EXERCISE DATA:

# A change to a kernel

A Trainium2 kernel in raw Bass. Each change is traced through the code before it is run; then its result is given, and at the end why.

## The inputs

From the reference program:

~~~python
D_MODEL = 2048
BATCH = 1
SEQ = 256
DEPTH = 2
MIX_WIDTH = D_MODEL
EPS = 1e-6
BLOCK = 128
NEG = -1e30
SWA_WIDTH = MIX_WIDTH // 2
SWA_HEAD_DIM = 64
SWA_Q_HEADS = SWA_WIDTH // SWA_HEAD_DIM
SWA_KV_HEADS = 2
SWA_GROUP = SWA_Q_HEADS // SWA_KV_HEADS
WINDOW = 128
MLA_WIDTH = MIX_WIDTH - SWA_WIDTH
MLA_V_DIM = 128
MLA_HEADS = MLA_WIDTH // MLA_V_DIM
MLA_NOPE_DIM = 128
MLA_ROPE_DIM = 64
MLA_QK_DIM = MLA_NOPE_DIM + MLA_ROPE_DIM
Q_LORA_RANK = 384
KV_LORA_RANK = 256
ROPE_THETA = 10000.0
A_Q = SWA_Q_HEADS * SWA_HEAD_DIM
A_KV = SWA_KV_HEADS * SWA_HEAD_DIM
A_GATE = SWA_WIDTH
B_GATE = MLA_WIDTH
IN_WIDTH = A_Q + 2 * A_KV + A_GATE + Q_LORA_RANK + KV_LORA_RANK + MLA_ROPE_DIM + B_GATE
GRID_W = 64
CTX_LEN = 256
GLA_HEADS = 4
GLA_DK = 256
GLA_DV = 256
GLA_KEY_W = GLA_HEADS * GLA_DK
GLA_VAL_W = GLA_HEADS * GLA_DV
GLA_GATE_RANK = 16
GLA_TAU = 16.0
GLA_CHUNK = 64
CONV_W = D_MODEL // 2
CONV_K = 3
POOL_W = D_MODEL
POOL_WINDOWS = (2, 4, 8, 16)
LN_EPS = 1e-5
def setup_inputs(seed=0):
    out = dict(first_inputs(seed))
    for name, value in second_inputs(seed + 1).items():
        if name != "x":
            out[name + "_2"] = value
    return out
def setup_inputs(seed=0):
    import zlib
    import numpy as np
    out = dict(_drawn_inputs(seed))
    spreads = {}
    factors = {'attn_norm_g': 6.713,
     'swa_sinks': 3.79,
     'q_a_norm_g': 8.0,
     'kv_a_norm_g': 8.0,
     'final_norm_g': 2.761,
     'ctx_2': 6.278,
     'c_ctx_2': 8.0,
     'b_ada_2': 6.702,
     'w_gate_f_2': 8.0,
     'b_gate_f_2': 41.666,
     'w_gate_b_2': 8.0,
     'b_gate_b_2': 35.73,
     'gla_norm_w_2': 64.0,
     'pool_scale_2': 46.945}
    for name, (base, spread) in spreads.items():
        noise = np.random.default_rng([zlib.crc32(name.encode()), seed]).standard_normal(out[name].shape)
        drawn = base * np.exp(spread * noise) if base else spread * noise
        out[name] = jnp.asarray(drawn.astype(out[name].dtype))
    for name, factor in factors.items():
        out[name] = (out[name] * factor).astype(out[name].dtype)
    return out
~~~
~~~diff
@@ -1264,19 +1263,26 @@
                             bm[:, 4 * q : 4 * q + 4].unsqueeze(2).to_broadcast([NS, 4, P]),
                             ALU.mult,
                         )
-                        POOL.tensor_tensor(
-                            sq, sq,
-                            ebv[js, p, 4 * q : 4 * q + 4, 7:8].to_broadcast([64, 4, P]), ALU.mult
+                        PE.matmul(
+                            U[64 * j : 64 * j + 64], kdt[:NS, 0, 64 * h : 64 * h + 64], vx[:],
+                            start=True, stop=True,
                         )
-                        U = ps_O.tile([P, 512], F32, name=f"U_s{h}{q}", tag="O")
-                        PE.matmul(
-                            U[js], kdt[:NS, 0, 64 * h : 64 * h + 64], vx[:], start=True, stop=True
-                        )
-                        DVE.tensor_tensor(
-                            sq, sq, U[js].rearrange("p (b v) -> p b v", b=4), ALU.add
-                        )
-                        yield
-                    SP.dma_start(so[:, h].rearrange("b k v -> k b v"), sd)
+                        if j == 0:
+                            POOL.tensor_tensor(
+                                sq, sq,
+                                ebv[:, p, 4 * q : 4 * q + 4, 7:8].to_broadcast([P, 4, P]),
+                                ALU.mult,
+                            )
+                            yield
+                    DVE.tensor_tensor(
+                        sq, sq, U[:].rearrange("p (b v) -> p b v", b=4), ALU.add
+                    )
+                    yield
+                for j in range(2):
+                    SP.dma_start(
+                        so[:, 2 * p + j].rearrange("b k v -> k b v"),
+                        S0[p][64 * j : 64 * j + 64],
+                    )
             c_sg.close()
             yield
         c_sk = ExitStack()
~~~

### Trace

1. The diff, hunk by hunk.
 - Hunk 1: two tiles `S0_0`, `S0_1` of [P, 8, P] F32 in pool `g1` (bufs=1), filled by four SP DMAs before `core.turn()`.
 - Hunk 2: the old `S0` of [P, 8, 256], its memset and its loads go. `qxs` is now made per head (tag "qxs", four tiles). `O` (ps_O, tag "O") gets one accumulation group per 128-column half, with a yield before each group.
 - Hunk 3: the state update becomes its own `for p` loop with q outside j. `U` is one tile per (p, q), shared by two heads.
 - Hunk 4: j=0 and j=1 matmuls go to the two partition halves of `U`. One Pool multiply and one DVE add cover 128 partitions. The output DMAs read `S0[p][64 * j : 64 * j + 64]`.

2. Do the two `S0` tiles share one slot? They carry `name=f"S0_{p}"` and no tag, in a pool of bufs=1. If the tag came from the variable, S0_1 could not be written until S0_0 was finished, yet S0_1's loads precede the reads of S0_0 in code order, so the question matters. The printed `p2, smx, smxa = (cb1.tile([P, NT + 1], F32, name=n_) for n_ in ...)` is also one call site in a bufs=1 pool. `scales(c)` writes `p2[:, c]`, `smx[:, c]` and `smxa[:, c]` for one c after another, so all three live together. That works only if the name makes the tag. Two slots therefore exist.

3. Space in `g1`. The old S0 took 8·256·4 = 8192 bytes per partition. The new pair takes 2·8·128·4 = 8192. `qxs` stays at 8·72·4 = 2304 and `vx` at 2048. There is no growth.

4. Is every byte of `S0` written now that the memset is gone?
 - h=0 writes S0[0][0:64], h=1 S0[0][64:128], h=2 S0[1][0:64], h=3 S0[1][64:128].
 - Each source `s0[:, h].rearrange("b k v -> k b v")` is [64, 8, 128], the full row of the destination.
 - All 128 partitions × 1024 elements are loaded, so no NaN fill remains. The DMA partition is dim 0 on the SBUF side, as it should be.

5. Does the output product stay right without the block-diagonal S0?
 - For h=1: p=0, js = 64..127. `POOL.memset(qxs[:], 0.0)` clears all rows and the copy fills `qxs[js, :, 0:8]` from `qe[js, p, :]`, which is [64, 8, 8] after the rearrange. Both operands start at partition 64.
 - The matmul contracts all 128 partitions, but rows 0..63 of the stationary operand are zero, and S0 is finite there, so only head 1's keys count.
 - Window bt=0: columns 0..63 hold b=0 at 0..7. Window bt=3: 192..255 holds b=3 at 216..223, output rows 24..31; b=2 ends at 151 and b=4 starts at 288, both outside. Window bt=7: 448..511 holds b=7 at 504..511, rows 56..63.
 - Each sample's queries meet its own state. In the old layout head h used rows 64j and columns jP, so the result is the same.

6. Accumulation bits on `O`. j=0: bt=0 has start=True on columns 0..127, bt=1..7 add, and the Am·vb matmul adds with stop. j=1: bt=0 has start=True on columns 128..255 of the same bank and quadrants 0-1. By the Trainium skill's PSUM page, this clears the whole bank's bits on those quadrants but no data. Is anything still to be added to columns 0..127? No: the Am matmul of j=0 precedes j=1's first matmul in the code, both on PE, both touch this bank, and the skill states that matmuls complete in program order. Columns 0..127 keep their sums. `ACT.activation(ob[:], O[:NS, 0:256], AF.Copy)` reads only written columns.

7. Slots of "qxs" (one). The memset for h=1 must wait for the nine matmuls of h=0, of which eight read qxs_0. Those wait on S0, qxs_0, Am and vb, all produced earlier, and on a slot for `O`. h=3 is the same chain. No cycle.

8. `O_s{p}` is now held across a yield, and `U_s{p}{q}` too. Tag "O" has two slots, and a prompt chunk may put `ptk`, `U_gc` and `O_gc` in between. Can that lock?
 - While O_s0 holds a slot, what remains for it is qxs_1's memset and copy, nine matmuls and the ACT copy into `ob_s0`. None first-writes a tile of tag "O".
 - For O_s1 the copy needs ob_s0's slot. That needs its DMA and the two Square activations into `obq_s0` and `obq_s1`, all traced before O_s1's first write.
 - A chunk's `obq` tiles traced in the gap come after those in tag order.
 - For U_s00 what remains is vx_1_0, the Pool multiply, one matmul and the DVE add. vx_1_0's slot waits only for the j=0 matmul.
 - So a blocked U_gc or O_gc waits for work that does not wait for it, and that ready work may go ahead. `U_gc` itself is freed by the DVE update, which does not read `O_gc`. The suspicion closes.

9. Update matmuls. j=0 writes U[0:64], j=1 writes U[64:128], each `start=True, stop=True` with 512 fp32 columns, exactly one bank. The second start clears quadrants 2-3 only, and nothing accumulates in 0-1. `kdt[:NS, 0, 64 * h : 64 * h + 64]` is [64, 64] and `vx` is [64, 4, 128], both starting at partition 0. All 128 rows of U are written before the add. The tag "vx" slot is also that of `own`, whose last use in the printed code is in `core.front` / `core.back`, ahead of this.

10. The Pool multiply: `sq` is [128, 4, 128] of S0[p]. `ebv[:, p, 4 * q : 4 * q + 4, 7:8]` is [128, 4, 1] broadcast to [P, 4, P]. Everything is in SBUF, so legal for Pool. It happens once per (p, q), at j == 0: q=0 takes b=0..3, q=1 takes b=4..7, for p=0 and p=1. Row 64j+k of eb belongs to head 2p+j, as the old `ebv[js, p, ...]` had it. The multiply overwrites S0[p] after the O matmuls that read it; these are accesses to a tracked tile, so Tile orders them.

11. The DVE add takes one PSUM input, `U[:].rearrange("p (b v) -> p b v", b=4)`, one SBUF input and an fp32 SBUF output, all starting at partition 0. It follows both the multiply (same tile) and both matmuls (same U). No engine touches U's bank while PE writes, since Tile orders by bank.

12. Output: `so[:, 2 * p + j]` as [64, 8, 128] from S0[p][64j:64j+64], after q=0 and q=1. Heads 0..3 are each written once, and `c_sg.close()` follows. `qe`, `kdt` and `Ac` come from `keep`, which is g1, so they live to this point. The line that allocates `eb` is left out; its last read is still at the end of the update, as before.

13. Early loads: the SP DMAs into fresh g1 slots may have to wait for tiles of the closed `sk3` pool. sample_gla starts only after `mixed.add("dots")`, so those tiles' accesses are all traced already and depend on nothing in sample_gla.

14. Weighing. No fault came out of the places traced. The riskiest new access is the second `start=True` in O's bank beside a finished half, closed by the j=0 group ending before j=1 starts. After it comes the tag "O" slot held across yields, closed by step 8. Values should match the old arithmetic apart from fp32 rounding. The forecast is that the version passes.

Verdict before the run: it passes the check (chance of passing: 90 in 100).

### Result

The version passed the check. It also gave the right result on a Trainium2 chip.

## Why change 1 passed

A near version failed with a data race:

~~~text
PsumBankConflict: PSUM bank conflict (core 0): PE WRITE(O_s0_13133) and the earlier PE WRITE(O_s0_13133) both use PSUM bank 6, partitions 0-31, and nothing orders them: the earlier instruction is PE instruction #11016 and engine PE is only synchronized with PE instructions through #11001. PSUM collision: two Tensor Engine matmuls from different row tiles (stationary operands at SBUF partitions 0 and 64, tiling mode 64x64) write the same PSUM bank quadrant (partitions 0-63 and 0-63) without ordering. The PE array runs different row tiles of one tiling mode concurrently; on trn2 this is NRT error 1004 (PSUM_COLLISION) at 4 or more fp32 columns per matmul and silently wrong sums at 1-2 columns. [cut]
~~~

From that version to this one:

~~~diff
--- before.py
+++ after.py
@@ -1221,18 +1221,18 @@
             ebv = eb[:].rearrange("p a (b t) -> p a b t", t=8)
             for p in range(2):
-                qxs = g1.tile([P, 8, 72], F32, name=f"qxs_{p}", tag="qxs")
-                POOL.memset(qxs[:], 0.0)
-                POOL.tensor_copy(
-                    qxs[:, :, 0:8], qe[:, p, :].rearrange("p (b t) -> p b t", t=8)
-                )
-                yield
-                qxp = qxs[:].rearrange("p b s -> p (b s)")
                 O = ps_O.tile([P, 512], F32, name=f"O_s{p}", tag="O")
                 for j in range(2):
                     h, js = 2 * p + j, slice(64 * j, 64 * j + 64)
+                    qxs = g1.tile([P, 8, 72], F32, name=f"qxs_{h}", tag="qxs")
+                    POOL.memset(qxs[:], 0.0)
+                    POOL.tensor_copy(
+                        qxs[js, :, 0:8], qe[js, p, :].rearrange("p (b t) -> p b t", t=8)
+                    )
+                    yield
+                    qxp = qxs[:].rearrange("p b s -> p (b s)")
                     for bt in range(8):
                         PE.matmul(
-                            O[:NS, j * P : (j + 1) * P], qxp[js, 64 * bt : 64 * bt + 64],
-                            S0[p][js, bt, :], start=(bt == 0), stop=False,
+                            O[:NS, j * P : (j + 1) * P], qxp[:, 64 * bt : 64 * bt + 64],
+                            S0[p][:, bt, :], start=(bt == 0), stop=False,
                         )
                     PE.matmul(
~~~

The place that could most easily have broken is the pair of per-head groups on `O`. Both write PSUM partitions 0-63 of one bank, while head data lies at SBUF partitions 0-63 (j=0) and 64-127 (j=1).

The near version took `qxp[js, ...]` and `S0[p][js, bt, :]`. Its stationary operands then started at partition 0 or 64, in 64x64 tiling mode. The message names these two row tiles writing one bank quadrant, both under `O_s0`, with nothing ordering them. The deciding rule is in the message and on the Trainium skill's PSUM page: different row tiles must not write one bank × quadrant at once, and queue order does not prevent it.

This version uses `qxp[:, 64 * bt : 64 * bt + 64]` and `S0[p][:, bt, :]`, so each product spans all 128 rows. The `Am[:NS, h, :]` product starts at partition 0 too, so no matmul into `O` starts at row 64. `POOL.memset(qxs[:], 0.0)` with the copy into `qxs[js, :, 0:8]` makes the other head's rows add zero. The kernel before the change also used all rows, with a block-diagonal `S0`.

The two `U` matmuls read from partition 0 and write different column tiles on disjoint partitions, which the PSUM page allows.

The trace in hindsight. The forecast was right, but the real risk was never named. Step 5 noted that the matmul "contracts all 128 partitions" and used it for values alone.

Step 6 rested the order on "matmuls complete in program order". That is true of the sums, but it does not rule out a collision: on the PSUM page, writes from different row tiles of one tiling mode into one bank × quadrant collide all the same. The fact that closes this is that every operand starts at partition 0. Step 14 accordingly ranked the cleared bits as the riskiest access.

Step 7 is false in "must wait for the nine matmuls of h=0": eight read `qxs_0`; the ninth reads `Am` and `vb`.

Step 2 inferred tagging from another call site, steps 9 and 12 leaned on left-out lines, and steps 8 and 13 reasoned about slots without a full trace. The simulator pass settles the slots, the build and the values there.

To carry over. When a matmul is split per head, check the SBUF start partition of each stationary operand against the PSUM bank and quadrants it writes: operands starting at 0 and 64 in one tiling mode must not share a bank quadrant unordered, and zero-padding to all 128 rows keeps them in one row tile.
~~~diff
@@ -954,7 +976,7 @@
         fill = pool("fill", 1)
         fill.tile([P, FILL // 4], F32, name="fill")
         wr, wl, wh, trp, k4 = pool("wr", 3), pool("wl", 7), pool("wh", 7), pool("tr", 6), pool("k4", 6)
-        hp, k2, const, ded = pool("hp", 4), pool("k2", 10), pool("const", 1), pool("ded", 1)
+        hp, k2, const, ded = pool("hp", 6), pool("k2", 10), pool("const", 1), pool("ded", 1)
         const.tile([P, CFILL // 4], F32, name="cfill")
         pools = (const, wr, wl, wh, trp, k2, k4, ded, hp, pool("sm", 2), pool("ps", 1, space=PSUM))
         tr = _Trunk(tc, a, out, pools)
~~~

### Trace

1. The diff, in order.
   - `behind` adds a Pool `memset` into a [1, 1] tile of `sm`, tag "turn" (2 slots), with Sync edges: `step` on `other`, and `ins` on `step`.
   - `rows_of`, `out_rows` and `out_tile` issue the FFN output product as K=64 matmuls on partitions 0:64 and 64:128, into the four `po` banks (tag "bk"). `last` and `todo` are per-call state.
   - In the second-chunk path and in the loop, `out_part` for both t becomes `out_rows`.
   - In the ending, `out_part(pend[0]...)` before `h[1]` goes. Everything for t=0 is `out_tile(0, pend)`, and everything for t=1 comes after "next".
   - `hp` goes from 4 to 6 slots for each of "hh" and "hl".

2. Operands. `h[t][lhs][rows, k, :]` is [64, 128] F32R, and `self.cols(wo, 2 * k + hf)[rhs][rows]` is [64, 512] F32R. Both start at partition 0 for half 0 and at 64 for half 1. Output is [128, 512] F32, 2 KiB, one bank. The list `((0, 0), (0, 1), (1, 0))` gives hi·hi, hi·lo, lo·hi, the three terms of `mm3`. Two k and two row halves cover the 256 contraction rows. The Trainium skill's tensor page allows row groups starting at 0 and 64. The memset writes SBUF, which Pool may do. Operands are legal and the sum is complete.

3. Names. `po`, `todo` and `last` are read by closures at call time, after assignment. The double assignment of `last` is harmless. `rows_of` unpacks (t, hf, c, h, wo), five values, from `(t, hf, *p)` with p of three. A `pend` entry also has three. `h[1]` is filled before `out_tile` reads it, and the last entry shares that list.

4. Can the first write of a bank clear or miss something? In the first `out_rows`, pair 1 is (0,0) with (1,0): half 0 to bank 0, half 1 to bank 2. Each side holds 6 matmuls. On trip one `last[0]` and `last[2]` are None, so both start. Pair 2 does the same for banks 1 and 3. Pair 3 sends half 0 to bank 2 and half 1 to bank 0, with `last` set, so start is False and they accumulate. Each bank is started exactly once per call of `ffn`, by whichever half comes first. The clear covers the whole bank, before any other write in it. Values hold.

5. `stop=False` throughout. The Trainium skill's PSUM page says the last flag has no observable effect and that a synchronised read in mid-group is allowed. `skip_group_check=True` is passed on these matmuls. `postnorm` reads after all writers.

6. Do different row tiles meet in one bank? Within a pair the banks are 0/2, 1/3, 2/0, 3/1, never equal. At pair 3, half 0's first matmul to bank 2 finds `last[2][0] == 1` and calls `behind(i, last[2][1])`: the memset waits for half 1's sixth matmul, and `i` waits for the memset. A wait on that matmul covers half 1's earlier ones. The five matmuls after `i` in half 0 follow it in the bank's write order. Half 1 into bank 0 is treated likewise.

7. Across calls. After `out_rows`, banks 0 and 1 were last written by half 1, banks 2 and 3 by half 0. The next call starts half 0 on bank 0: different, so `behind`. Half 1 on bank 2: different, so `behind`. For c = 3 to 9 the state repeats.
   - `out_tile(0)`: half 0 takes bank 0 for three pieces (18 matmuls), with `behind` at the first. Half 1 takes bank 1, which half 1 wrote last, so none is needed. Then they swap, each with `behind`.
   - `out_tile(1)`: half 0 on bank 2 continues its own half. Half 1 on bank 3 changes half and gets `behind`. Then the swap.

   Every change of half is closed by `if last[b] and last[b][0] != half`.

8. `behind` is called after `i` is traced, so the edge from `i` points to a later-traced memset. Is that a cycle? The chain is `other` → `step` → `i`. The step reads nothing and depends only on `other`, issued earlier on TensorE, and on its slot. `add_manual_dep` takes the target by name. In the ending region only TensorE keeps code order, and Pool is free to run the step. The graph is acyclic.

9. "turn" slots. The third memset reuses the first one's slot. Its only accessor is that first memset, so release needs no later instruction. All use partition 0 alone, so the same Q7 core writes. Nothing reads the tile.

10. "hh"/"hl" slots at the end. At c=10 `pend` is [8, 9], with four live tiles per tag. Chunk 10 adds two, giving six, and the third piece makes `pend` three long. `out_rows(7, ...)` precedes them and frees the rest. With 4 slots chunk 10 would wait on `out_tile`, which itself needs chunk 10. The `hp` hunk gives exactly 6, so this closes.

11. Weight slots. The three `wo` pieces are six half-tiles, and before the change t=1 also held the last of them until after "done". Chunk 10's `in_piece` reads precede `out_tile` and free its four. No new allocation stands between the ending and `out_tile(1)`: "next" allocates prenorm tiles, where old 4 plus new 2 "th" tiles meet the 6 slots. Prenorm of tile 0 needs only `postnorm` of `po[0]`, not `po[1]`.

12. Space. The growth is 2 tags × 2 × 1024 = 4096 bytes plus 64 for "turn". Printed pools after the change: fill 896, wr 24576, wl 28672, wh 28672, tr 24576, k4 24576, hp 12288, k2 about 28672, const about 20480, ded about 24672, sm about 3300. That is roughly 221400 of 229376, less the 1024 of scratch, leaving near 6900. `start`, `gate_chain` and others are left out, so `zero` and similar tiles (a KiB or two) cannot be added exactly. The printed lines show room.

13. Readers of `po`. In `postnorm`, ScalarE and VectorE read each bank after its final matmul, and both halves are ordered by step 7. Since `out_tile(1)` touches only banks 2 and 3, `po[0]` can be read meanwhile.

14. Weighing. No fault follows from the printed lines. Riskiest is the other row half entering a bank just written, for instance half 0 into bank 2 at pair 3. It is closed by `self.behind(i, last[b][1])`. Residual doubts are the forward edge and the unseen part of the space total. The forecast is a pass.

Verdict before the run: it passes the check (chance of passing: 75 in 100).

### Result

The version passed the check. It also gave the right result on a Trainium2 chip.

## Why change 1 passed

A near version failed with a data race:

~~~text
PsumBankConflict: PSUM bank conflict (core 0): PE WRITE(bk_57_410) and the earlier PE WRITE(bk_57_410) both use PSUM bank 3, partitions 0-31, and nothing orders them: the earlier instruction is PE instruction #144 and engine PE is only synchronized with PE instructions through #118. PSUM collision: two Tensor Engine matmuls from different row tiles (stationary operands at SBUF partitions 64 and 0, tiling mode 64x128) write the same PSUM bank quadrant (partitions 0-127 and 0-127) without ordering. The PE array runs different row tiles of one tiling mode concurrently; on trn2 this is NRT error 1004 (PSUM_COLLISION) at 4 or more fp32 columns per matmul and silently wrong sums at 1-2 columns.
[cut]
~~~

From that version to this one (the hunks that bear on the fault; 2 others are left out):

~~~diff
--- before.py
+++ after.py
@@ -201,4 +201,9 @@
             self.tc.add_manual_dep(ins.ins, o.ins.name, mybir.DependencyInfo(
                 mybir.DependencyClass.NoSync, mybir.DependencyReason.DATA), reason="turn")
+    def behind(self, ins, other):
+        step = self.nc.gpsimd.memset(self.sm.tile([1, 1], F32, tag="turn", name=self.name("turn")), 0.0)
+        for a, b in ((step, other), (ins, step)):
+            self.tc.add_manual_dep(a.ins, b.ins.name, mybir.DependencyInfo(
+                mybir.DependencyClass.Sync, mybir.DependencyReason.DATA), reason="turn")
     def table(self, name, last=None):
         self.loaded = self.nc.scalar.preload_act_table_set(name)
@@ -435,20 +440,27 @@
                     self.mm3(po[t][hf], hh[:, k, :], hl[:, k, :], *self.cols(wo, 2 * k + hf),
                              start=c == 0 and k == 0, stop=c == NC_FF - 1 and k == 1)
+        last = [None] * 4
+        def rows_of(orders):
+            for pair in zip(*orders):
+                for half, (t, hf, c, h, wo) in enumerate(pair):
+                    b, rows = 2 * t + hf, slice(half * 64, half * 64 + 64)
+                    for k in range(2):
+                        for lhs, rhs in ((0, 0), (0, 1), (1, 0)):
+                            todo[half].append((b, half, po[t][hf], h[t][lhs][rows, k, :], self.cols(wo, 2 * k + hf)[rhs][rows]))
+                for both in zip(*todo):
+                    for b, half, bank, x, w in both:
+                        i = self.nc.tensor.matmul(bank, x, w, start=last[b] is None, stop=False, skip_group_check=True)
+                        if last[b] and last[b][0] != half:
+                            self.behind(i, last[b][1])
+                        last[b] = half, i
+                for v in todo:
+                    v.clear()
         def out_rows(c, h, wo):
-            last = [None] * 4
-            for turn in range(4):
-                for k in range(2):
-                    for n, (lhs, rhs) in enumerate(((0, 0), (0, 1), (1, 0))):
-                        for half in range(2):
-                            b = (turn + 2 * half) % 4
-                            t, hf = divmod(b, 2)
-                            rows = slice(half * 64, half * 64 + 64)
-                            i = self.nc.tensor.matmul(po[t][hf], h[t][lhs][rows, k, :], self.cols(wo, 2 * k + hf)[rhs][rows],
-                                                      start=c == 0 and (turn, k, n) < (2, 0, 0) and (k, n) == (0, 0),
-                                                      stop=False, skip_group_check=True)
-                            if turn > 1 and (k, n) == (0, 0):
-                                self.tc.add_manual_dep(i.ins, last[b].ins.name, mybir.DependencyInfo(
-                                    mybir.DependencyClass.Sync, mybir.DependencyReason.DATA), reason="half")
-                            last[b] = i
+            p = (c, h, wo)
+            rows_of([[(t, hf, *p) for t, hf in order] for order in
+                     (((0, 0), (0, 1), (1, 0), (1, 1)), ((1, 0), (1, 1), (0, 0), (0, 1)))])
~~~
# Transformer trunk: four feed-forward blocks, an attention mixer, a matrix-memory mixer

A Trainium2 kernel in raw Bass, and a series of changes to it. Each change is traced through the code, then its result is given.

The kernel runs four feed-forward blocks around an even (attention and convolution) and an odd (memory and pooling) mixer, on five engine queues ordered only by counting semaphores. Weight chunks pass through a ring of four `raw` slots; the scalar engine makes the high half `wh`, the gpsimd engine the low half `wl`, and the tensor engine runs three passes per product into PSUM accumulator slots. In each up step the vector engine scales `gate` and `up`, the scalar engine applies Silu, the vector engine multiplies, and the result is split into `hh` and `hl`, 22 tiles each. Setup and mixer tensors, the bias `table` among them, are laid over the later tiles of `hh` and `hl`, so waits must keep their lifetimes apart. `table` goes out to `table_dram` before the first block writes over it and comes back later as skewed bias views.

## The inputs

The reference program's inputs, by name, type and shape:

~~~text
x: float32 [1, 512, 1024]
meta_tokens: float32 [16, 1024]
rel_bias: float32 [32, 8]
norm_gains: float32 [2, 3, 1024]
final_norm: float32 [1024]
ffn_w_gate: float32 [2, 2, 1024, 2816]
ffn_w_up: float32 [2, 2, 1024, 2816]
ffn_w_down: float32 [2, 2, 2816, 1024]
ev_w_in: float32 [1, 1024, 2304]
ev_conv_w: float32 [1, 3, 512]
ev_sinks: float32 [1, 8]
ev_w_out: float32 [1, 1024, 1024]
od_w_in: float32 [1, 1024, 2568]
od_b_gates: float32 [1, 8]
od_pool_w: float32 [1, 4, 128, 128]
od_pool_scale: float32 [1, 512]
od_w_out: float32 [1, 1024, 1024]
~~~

WORK ORDER:
For every line of the material above that contains the word "remains", show the line.

OUTPUT OF THE TASK:
 - All 128 partitions × 1024 elements are loaded, so no NaN fill remains. The DMA partition is dim 0 on the SBUF side, as it should be.
 - While O_s0 holds a slot, what remains for it is qxs_1's memset and copy, nine matmuls and the ACT copy into `ob_s0`. None first-writes a tile of tag "O".
 - For U_s00 what remains is vx_1_0, the Pool multiply, one matmul and the DVE add. vx_1_0's slot waits only for the j=0 matmul.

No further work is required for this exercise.